* What you should do *
When a line contains the string "products", it counts once; give the total of such lines in the entries below and nothing else.

* Exercise inputs *
.....

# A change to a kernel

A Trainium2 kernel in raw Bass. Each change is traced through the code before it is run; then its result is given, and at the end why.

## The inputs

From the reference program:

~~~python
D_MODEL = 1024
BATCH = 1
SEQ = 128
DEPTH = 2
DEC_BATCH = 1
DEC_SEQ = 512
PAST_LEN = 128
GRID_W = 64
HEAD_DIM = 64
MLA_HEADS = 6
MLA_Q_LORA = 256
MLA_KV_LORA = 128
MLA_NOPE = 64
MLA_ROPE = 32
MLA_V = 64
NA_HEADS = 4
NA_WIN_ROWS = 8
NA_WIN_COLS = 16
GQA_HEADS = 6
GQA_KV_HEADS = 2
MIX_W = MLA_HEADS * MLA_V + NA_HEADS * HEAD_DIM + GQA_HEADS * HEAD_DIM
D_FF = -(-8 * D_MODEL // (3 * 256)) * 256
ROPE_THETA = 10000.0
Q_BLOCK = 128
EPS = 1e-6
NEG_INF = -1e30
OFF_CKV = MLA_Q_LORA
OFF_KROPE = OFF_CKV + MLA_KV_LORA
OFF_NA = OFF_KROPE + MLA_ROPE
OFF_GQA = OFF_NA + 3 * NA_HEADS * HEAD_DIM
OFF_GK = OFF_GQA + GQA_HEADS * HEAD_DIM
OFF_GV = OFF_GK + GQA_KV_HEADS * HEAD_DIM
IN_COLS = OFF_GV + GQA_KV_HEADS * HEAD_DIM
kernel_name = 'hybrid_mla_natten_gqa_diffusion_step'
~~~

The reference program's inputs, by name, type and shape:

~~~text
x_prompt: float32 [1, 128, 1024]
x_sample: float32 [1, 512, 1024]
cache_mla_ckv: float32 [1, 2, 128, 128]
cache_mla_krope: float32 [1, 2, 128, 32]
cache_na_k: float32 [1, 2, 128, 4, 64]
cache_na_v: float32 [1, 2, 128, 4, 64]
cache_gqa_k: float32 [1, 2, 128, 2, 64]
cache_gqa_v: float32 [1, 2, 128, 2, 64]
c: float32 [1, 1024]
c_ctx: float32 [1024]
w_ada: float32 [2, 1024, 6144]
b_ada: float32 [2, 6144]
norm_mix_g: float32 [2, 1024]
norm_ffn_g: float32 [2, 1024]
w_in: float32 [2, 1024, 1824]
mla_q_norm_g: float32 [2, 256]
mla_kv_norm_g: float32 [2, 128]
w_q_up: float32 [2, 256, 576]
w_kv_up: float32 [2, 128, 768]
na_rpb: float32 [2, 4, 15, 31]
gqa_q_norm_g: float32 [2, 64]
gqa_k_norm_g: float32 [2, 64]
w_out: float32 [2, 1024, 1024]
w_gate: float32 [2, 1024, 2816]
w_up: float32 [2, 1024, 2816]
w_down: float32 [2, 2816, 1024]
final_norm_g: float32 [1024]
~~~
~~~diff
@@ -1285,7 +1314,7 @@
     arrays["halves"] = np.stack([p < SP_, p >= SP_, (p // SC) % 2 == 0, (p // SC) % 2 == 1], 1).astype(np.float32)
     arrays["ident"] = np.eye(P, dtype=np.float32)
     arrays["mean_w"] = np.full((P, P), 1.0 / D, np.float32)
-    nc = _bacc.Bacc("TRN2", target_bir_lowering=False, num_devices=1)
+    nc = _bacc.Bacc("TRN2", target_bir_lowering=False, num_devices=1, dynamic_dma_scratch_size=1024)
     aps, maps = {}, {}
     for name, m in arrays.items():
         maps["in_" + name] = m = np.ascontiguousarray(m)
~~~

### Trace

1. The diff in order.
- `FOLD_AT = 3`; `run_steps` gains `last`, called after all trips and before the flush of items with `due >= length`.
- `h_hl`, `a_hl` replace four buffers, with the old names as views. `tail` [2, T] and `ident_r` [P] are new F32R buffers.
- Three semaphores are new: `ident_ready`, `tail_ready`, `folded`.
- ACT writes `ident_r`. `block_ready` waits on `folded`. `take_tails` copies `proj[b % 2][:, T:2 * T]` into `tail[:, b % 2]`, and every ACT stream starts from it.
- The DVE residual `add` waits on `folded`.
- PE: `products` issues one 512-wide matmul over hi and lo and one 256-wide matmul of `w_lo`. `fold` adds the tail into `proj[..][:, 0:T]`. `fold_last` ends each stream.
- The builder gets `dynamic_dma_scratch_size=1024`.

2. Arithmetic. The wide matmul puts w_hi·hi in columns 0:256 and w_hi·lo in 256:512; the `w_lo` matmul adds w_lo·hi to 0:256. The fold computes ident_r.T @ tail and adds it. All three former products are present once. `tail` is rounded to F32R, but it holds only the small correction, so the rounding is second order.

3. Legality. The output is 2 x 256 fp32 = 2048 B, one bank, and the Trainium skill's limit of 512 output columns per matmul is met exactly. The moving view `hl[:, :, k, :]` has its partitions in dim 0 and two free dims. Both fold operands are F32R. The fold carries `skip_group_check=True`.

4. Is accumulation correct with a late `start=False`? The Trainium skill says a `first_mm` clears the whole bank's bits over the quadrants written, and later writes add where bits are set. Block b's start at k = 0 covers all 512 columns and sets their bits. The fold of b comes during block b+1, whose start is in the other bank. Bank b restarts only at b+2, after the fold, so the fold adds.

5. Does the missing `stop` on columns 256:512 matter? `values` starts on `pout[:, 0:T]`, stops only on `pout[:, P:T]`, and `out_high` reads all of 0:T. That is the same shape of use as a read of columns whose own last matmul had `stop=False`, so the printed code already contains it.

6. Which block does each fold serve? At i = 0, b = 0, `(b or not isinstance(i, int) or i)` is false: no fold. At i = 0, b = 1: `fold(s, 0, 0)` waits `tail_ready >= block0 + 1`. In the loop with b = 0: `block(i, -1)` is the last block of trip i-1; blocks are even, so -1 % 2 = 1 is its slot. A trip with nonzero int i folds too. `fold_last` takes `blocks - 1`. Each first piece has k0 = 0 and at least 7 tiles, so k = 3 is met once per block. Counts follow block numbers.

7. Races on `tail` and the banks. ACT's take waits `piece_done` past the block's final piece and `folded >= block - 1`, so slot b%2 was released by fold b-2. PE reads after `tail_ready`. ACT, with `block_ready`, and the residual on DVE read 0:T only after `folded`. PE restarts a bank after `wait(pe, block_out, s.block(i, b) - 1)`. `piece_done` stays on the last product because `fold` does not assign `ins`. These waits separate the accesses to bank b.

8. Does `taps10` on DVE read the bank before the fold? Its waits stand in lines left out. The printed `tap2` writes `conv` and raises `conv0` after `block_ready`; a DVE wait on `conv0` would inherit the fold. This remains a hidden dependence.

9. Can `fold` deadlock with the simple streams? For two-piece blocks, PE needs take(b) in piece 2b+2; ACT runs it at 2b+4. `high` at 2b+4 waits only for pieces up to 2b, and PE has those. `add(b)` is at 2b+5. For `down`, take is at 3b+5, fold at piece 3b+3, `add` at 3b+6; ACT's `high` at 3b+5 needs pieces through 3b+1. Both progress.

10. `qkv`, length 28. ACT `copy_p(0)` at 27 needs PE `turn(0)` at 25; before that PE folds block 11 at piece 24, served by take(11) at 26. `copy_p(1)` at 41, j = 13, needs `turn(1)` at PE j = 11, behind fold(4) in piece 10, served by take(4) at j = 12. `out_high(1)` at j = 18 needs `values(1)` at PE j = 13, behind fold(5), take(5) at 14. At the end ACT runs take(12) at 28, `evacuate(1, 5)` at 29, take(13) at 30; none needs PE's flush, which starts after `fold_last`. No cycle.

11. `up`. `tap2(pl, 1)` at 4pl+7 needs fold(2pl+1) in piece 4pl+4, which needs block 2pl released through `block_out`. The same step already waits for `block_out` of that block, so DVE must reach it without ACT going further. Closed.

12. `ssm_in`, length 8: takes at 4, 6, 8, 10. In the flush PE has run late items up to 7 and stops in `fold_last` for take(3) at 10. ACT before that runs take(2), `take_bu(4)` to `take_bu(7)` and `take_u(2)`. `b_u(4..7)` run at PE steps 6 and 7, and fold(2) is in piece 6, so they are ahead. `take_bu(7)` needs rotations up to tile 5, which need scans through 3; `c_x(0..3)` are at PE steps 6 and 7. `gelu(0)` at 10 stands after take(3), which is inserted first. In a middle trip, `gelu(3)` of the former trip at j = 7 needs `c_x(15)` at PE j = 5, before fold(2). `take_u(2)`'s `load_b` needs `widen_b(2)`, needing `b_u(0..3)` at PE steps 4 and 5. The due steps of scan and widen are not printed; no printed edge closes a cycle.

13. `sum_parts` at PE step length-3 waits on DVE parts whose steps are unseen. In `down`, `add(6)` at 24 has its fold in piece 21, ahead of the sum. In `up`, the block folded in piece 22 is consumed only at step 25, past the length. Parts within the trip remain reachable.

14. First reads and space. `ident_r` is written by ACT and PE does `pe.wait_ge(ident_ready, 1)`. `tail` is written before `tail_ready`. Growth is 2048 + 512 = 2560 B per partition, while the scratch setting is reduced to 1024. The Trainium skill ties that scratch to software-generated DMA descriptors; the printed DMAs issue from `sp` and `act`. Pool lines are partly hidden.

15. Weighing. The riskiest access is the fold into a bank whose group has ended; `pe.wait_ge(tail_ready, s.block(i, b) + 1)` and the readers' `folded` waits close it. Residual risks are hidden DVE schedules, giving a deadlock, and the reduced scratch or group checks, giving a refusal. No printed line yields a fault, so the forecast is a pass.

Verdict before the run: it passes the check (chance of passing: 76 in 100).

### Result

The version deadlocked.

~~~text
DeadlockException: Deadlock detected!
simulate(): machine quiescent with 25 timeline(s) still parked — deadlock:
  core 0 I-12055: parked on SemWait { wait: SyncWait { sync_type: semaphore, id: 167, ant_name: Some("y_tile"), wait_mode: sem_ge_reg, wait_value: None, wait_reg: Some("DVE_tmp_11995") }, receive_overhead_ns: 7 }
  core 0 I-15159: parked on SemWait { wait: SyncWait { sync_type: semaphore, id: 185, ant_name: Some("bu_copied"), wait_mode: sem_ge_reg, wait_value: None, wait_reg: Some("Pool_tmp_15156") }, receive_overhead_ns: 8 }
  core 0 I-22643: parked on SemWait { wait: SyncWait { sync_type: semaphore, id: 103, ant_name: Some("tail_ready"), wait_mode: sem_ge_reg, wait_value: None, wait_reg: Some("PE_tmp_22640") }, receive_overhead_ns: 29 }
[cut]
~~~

.....

* Solution to this exercise *
2